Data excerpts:
####################
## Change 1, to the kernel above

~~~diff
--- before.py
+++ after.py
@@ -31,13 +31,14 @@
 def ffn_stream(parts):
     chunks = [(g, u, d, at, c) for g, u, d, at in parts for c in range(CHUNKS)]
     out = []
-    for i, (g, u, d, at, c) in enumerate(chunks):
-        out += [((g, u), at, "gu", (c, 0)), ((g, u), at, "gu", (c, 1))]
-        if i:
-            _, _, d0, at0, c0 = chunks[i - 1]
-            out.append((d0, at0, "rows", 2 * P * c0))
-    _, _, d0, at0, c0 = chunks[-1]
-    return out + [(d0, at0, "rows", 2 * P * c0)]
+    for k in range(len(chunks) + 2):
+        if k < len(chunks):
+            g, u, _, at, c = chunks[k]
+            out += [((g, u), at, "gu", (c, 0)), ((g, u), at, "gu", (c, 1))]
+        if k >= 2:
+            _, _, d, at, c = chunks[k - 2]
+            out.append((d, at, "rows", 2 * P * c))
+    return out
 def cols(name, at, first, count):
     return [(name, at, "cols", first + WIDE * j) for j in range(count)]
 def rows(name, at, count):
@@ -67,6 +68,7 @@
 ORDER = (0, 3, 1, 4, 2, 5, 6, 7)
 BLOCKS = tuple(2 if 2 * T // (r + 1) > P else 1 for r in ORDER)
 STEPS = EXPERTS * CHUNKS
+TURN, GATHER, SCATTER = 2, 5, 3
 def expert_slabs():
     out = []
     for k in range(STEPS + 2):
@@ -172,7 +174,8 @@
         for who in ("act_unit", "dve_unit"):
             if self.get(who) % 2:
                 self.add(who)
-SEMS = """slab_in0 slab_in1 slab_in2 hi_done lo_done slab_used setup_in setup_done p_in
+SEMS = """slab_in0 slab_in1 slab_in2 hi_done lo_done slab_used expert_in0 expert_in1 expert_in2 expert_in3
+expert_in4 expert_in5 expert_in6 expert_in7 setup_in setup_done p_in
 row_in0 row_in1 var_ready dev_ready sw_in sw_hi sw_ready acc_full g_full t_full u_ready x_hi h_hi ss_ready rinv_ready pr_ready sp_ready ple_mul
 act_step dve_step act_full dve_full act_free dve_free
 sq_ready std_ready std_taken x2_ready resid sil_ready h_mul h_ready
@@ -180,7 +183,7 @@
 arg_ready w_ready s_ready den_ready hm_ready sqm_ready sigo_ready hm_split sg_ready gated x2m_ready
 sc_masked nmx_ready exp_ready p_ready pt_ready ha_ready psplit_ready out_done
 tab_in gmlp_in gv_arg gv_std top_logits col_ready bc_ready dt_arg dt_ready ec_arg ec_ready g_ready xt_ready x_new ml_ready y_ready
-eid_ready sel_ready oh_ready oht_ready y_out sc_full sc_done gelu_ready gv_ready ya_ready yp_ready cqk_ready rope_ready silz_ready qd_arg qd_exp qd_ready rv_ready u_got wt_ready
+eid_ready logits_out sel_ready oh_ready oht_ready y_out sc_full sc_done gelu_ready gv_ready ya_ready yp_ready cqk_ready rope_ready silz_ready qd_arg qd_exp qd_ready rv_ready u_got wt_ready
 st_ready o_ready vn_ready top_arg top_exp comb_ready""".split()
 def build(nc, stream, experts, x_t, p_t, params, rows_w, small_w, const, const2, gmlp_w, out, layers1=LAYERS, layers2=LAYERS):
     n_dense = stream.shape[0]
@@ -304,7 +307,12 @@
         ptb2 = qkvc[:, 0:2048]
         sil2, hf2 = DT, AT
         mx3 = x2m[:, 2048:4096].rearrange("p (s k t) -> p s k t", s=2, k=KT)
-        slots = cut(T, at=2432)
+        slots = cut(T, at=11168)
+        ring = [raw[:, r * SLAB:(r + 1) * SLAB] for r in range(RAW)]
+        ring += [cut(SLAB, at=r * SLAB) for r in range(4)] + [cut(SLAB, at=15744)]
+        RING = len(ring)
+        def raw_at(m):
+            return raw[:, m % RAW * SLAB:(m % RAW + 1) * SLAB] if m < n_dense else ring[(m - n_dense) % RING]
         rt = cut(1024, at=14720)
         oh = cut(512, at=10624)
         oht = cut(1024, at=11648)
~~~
####################
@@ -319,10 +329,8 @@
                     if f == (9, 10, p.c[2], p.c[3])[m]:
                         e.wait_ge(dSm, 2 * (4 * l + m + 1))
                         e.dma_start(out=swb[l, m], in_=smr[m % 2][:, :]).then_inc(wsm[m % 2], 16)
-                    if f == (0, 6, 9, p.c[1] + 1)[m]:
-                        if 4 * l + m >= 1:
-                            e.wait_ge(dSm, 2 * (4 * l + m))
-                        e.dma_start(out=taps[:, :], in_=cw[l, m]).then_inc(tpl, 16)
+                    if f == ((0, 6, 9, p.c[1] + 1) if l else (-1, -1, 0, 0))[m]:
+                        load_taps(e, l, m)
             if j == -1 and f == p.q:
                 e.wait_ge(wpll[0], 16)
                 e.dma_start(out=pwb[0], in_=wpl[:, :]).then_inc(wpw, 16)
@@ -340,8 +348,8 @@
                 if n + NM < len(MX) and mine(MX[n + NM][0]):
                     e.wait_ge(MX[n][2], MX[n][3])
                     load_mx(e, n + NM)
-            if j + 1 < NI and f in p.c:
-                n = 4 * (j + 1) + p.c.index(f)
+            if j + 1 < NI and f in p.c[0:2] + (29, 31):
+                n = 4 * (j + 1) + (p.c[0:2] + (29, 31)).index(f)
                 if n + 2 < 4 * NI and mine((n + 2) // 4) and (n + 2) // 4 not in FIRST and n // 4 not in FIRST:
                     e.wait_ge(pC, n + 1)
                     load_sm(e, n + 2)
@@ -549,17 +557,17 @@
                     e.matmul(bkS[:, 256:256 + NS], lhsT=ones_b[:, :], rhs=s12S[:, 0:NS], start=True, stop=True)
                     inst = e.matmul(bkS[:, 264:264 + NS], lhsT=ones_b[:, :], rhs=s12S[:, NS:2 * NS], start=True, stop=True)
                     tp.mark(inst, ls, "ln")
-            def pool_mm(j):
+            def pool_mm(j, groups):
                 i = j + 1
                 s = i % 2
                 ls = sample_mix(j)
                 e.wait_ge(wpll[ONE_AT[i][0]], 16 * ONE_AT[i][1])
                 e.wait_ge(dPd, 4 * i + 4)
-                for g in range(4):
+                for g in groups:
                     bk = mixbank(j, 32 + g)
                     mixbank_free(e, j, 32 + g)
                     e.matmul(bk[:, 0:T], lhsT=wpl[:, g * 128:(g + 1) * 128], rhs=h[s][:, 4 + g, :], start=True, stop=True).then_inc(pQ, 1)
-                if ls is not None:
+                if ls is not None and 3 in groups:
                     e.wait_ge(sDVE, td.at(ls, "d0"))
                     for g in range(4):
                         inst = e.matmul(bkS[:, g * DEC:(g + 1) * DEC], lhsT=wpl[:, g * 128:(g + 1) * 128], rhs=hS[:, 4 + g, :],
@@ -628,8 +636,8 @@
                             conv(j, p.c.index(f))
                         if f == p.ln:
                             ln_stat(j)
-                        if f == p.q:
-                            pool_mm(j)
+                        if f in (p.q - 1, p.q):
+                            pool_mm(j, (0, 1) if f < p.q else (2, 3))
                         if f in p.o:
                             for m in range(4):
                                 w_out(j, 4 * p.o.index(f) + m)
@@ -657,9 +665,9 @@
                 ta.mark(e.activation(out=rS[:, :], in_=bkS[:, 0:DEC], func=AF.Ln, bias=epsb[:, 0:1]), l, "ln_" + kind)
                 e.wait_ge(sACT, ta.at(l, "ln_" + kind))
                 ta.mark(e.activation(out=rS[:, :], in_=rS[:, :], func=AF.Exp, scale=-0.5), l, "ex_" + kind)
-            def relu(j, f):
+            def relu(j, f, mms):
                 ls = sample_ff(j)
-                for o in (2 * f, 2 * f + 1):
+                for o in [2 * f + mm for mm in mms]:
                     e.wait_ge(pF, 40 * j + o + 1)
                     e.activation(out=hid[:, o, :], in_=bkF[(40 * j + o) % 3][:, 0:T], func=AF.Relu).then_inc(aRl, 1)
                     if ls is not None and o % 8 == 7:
####################
» Work item: Using the records above, copy word for word the line with "## Change 1, to the kernel above", the line with "sc_masked nmx_ready exp_ready", and every line between them.

» Solution for this problem:
## Change 1, to the kernel above

~~~diff
--- before.py
+++ after.py
@@ -31,13 +31,14 @@
 def ffn_stream(parts):
     chunks = [(g, u, d, at, c) for g, u, d, at in parts for c in range(CHUNKS)]
     out = []
-    for i, (g, u, d, at, c) in enumerate(chunks):
-        out += [((g, u), at, "gu", (c, 0)), ((g, u), at, "gu", (c, 1))]
-        if i:
-            _, _, d0, at0, c0 = chunks[i - 1]
-            out.append((d0, at0, "rows", 2 * P * c0))
-    _, _, d0, at0, c0 = chunks[-1]
-    return out + [(d0, at0, "rows", 2 * P * c0)]
+    for k in range(len(chunks) + 2):
+        if k < len(chunks):
+            g, u, _, at, c = chunks[k]
+            out += [((g, u), at, "gu", (c, 0)), ((g, u), at, "gu", (c, 1))]
+        if k >= 2:
+            _, _, d, at, c = chunks[k - 2]
+            out.append((d, at, "rows", 2 * P * c))
+    return out
 def cols(name, at, first, count):
     return [(name, at, "cols", first + WIDE * j) for j in range(count)]
 def rows(name, at, count):
@@ -67,6 +68,7 @@
 ORDER = (0, 3, 1, 4, 2, 5, 6, 7)
 BLOCKS = tuple(2 if 2 * T // (r + 1) > P else 1 for r in ORDER)
 STEPS = EXPERTS * CHUNKS
+TURN, GATHER, SCATTER = 2, 5, 3
 def expert_slabs():
     out = []
     for k in range(STEPS + 2):
@@ -172,7 +174,8 @@
         for who in ("act_unit", "dve_unit"):
             if self.get(who) % 2:
                 self.add(who)
-SEMS = """slab_in0 slab_in1 slab_in2 hi_done lo_done slab_used setup_in setup_done p_in
+SEMS = """slab_in0 slab_in1 slab_in2 hi_done lo_done slab_used expert_in0 expert_in1 expert_in2 expert_in3
+expert_in4 expert_in5 expert_in6 expert_in7 setup_in setup_done p_in
 row_in0 row_in1 var_ready dev_ready sw_in sw_hi sw_ready acc_full g_full t_full u_ready x_hi h_hi ss_ready rinv_ready pr_ready sp_ready ple_mul
 act_step dve_step act_full dve_full act_free dve_free
 sq_ready std_ready std_taken x2_ready resid sil_ready h_mul h_ready
@@ -180,7 +183,7 @@
 arg_ready w_ready s_ready den_ready hm_ready sqm_ready sigo_ready hm_split sg_ready gated x2m_ready
 sc_masked nmx_ready exp_ready p_ready pt_ready ha_ready psplit_ready out_done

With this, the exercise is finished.